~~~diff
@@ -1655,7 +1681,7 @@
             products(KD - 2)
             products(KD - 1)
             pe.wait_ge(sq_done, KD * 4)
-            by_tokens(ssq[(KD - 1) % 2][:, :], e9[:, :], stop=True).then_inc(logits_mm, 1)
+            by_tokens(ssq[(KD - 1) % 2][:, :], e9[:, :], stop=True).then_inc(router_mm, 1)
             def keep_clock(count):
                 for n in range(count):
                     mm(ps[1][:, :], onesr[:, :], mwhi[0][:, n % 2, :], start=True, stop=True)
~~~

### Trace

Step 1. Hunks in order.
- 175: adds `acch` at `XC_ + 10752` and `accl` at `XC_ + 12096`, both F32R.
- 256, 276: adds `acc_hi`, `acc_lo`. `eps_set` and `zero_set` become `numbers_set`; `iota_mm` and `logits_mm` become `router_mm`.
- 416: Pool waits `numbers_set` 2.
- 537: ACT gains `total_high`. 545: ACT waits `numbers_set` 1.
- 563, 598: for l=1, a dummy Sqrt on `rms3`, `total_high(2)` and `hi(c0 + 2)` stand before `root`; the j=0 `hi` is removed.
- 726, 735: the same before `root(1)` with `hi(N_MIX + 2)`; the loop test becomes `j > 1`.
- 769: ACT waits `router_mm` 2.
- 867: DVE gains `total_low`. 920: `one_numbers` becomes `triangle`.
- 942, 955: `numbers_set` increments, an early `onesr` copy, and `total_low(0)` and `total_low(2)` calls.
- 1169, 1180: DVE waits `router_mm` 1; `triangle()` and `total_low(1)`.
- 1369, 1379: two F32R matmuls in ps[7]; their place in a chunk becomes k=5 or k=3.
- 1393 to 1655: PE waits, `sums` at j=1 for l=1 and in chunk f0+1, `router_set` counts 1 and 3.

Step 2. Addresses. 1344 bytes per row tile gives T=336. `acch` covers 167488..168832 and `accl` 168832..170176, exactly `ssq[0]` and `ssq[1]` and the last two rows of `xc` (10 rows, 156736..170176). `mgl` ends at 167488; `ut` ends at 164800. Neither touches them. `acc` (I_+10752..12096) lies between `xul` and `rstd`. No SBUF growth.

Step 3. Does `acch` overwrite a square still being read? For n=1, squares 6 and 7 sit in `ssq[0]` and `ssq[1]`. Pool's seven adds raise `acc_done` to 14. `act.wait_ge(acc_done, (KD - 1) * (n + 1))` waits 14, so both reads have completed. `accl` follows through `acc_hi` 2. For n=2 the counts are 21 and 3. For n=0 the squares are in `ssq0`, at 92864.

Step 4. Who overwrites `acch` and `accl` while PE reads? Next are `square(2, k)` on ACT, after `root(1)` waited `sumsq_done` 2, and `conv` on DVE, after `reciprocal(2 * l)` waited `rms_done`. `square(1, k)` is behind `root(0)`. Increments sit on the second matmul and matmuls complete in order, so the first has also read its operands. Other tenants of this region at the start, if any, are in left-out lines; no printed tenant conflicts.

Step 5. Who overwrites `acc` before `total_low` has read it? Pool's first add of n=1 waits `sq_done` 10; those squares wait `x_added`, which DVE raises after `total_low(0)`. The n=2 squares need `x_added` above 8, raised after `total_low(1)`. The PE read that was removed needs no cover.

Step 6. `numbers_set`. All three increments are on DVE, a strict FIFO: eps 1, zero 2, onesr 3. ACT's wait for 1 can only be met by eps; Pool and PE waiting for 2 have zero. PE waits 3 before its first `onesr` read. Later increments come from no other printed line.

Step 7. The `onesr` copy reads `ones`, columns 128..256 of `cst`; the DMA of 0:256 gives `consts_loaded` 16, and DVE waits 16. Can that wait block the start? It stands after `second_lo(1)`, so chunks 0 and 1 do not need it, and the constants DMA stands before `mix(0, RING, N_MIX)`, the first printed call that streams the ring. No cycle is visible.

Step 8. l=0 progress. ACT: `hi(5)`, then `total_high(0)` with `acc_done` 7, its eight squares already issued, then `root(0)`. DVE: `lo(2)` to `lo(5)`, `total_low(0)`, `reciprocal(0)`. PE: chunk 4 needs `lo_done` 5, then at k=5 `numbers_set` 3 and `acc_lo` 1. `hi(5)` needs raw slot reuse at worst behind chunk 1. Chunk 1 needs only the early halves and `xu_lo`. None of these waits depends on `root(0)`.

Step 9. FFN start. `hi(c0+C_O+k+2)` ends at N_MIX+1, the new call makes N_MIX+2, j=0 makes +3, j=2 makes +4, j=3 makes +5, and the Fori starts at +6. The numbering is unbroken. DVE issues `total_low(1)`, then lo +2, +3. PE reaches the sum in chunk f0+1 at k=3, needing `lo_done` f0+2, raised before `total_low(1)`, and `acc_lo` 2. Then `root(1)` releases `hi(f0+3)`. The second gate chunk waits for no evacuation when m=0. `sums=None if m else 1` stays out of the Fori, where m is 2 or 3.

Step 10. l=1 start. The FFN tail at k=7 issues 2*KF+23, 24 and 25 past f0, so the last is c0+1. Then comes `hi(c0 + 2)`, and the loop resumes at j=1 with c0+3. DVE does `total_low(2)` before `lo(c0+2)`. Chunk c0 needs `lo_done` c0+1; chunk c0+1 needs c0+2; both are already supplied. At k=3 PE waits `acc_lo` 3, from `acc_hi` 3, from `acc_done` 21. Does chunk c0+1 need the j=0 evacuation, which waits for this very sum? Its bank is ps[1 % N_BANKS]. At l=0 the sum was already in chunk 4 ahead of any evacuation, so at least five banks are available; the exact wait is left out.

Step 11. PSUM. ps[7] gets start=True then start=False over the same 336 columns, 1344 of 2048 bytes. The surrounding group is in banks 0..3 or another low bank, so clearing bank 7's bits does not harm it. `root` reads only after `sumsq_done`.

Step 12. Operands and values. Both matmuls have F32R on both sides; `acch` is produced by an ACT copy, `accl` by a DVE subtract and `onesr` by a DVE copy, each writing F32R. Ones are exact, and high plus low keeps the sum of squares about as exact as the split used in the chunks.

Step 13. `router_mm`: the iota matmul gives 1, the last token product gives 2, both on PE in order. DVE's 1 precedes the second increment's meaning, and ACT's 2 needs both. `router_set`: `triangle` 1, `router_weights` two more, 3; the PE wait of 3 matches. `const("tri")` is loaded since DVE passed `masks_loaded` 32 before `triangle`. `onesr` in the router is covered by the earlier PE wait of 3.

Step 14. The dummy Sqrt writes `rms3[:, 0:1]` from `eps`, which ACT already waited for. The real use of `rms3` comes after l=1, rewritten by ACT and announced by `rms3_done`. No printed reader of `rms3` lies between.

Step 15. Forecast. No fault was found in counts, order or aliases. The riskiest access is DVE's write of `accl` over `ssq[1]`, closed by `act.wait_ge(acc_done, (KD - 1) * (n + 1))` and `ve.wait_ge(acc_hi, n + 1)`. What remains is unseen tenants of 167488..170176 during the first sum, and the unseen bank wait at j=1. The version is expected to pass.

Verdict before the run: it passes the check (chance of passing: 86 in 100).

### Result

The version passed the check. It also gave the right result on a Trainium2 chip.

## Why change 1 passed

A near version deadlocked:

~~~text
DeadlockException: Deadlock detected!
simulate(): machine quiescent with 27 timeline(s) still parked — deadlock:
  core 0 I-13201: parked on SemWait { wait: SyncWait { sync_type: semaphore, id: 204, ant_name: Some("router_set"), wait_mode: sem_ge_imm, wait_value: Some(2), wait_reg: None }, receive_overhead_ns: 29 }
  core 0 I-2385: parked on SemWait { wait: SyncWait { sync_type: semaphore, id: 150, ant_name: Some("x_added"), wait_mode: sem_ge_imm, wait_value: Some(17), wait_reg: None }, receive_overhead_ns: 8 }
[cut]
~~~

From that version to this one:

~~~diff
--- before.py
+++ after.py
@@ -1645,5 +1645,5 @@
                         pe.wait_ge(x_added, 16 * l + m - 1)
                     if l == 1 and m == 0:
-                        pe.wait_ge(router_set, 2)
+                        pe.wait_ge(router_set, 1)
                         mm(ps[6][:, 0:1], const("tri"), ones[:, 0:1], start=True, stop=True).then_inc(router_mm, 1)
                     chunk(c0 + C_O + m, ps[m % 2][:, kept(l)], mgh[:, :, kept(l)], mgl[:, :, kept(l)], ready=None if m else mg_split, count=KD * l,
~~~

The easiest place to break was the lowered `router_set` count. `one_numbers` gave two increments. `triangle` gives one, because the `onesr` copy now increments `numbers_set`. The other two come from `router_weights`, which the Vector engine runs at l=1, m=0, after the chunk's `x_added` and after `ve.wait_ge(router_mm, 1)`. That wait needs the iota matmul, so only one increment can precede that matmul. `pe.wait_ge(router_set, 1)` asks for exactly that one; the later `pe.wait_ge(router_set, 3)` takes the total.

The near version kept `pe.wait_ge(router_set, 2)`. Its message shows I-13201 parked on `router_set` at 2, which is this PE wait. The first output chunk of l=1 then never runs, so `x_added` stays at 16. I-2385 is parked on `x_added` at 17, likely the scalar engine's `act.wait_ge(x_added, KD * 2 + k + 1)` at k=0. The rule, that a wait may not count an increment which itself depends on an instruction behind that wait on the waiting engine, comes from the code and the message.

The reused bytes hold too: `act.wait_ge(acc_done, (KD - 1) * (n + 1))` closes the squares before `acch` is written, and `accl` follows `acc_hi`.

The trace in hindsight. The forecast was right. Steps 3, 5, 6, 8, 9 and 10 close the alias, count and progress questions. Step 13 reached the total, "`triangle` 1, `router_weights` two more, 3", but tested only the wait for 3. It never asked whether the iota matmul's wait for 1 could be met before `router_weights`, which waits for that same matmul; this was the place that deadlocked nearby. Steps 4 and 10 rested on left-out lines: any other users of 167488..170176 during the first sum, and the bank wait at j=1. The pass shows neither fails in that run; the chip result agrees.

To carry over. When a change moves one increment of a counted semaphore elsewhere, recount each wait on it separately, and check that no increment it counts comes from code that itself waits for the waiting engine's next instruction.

What you need to do:
Return only those lines of the records that contain the string "dummy".

Output of the exercise:
- 563, 598: for l=1, a dummy Sqrt on `rms3`, `total_high(2)` and `hi(c0 + 2)` stand before `root`; the j=0 `hi` is removed.
Step 14. The dummy Sqrt writes `rms3[:, 0:1]` from `eps`, which ACT already waited for. The real use of `rms3` comes after l=1, rewritten by ACT and announced by `rms3_done`. No printed reader of `rms3` lies between.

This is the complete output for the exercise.